→ Task details
Set down every entry again, exactly as it appears.

[Records drawn from a dataset]
[Start of section]

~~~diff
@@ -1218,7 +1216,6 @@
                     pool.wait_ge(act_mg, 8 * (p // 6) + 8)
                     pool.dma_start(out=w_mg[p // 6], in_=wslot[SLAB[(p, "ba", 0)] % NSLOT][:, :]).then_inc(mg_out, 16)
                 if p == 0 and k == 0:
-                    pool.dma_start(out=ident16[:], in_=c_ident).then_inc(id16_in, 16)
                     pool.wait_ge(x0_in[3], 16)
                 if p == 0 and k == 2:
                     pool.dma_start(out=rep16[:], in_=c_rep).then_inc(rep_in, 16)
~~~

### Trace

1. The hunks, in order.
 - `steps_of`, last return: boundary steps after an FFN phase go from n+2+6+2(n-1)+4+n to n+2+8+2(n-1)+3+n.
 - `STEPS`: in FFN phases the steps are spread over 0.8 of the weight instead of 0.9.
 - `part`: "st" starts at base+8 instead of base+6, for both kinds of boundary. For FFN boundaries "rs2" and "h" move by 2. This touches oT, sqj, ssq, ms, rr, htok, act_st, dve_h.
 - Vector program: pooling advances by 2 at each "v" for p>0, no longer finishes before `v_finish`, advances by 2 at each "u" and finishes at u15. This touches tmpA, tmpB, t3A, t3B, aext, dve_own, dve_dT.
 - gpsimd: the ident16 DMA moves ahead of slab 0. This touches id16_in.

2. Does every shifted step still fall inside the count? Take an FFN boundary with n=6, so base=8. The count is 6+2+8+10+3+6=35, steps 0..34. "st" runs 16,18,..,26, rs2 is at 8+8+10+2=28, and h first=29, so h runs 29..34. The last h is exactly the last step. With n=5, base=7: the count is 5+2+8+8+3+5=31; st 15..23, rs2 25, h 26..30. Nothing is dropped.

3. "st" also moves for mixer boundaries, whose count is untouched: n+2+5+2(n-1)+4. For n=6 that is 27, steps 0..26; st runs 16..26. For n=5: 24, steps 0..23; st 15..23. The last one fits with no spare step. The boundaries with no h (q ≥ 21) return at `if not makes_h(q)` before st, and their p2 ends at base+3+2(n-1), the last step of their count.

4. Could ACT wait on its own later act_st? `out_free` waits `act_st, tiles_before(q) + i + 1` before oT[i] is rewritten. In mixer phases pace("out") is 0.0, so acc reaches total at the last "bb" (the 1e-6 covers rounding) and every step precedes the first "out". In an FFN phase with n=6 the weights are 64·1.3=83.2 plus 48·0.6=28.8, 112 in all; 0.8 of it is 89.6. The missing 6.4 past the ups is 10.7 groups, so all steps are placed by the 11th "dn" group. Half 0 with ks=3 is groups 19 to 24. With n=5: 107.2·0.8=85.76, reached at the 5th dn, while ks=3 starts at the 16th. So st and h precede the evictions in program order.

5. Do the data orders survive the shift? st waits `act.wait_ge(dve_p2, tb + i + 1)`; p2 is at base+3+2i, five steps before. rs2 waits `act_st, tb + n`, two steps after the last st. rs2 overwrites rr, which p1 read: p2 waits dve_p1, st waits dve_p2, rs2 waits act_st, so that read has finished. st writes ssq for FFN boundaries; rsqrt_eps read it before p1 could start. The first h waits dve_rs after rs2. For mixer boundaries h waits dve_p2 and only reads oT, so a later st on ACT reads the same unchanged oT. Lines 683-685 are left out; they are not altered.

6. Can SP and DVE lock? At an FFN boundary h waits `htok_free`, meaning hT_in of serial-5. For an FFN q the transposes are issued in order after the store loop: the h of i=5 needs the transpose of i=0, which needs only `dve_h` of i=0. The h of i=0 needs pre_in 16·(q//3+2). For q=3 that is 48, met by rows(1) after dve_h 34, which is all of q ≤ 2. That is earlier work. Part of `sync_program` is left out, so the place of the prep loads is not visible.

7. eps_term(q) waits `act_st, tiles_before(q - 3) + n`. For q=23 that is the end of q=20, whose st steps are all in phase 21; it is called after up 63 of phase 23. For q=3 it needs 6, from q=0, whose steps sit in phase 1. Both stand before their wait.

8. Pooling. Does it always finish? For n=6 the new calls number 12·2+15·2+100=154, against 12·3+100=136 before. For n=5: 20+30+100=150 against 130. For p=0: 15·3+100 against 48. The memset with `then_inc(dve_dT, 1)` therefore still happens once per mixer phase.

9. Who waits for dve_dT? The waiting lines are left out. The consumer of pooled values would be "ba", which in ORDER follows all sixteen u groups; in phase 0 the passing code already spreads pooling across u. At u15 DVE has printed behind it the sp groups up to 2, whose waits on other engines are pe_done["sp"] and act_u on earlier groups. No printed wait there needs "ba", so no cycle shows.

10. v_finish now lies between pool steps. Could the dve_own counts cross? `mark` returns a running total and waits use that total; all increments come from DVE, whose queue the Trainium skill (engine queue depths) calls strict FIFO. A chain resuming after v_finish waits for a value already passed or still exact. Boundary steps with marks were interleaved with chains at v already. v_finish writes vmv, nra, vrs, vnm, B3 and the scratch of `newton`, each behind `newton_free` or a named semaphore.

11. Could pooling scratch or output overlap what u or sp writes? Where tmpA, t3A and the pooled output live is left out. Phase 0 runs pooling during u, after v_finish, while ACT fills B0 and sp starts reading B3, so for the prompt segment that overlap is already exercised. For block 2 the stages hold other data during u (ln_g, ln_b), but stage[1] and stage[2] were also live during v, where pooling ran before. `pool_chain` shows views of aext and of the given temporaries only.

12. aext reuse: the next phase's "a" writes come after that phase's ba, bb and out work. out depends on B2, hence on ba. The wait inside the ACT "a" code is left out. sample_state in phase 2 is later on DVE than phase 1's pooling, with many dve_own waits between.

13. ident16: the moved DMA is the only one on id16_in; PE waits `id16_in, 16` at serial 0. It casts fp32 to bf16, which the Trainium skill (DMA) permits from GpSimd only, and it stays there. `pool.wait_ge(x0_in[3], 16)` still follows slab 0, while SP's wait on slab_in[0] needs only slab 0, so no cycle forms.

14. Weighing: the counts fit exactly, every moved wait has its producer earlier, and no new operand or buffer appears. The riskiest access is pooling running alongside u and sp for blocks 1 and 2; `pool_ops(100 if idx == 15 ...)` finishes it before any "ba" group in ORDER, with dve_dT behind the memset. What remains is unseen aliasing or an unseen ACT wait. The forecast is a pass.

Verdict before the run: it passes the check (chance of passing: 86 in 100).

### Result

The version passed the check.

[End of section]

→ Solution to this exercise
~~~diff
@@ -1218,7 +1216,6 @@
                     pool.wait_ge(act_mg, 8 * (p // 6) + 8)
                     pool.dma_start(out=w_mg[p // 6], in_=wslot[SLAB[(p, "ba", 0)] % NSLOT][:, :]).then_inc(mg_out, 16)
                 if p == 0 and k == 0:
-                    pool.dma_start(out=ident16[:], in_=c_ident).then_inc(id16_in, 16)
                     pool.wait_ge(x0_in[3], 16)
                 if p == 0 and k == 2:
                     pool.dma_start(out=rep16[:], in_=c_rep).then_inc(rep_in, 16)
~~~

### Trace

1. The hunks, in order.
 - `steps_of`, last return: boundary steps after an FFN phase go from n+2+6+2(n-1)+4+n to n+2+8+2(n-1)+3+n.
 - `STEPS`: in FFN phases the steps are spread over 0.8 of the weight instead of 0.9.
 - `part`: "st" starts at base+8 instead of base+6, for both kinds of boundary. For FFN boundaries "rs2" and "h" move by 2. This touches oT, sqj, ssq, ms, rr, htok, act_st, dve_h.
 - Vector program: pooling advances by 2 at each "v" for p>0, no longer finishes before `v_finish`, advances by 2 at each "u" and finishes at u15. This touches tmpA, tmpB, t3A, t3B, aext, dve_own, dve_dT.
 - gpsimd: the ident16 DMA moves ahead of slab 0. This touches id16_in.

2. Does every shifted step still fall inside the count? Take an FFN boundary with n=6, so base=8. The count is 6+2+8+10+3+6=35, steps 0..34. "st" runs 16,18,..,26, rs2 is at 8+8+10+2=28, and h first=29, so h runs 29..34. The last h is exactly the last step. With n=5, base=7: the count is 5+2+8+8+3+5=31; st 15..23, rs2 25, h 26..30. Nothing is dropped.

3. "st" also moves for mixer boundaries, whose count is untouched: n+2+5+2(n-1)+4. For n=6 that is 27, steps 0..26; st runs 16..26. For n=5: 24, steps 0..23; st 15..23. The last one fits with no spare step. The boundaries with no h (q ≥ 21) return at `if not makes_h(q)` before st, and their p2 ends at base+3+2(n-1), the last step of their count.

4. Could ACT wait on its own later act_st? `out_free` waits `act_st, tiles_before(q) + i + 1` before oT[i] is rewritten. In mixer phases pace("out") is 0.0, so acc reaches total at the last "bb" (the 1e-6 covers rounding) and every step precedes the first "out". In an FFN phase with n=6 the weights are 64·1.3=83.2 plus 48·0.6=28.8, 112 in all; 0.8 of it is 89.6. The missing 6.4 past the ups is 10.7 groups, so all steps are placed by the 11th "dn" group. Half 0 with ks=3 is groups 19 to 24. With n=5: 107.2·0.8=85.76, reached at the 5th dn, while ks=3 starts at the 16th. So st and h precede the evictions in program order.

5. Do the data orders survive the shift? st waits `act.wait_ge(dve_p2, tb + i + 1)`; p2 is at base+3+2i, five steps before. rs2 waits `act_st, tb + n`, two steps after the last st. rs2 overwrites rr, which p1 read: p2 waits dve_p1, st waits dve_p2, rs2 waits act_st, so that read has finished. st writes ssq for FFN boundaries; rsqrt_eps read it before p1 could start. The first h waits dve_rs after rs2. For mixer boundaries h waits dve_p2 and only reads oT, so a later st on ACT reads the same unchanged oT. Lines 683-685 are left out; they are not altered.

6. Can SP and DVE lock? At an FFN boundary h waits `htok_free`, meaning hT_in of serial-5. For an FFN q the transposes are issued in order after the store loop: the h of i=5 needs the transpose of i=0, which needs only `dve_h` of i=0. The h of i=0 needs pre_in 16·(q//3+2). For q=3 that is 48, met by rows(1) after dve_h 34, which is all of q ≤ 2. That is earlier work. Part of `sync_program` is left out, so the place of the prep loads is not visible.

7. eps_term(q) waits `act_st, tiles_before(q - 3) + n`. For q=23 that is the end of q=20, whose st steps are all in phase 21; it is called after up 63 of phase 23. For q=3 it needs 6, from q=0, whose steps sit in phase 1. Both stand before their wait.

8. Pooling. Does it always finish? For n=6 the new calls number 12·2+15·2+100=154, against 12·3+100=136 before. For n=5: 20+30+100=150 against 130. For p=0: 15·3+100 against 48. The memset with `then_inc(dve_dT, 1)` therefore still happens once per mixer phase.

9. Who waits for dve_dT? The waiting lines are left out. The consumer of pooled values would be "ba", which in ORDER follows all sixteen u groups; in phase 0 the passing code already spreads pooling across u. At u15 DVE has printed behind it the sp groups up to 2, whose waits on other engines are pe_done["sp"] and act_u on earlier groups. No printed wait there needs "ba", so no cycle shows.

10. v_finish now lies between pool steps. Could the dve_own counts cross? `mark` returns a running total and waits use that total; all increments come from DVE, whose queue the Trainium skill (engine queue depths) calls strict FIFO. A chain resuming after v_finish waits for a value already passed or still exact. Boundary steps with marks were interleaved with chains at v already. v_finish writes vmv, nra, vrs, vnm, B3 and the scratch of `newton`, each behind `newton_free` or a named semaphore.

11. Could pooling scratch or output overlap what u or sp writes? Where tmpA, t3A and the pooled output live is left out. Phase 0 runs pooling during u, after v_finish, while ACT fills B0 and sp starts reading B3, so for the prompt segment that overlap is already exercised. For block 2 the stages hold other data during u (ln_g, ln_b), but stage[1] and stage[2] were also live during v, where pooling ran before. `pool_chain` shows views of aext and of the given temporaries only.

12. aext reuse: the next phase's "a" writes come after that phase's ba, bb and out work. out depends on B2, hence on ba. The wait inside the ACT "a" code is left out. sample_state in phase 2 is later on DVE than phase 1's pooling, with many dve_own waits between.

13. ident16: the moved DMA is the only one on id16_in; PE waits `id16_in, 16` at serial 0. It casts fp32 to bf16, which the Trainium skill (DMA) permits from GpSimd only, and it stays there. `pool.wait_ge(x0_in[3], 16)` still follows slab 0, while SP's wait on slab_in[0] needs only slab 0, so no cycle forms.

14. Weighing: the counts fit exactly, every moved wait has its producer earlier, and no new operand or buffer appears. The riskiest access is pooling running alongside u and sp for blocks 1 and 2; `pool_ops(100 if idx == 15 ...)` finishes it before any "ba" group in ORDER, with dve_dT behind the memset. What remains is unseen aliasing or an unseen ACT wait. The forecast is a pass.

Verdict before the run: it passes the check (chance of passing: 86 in 100).

### Result

The version passed the check.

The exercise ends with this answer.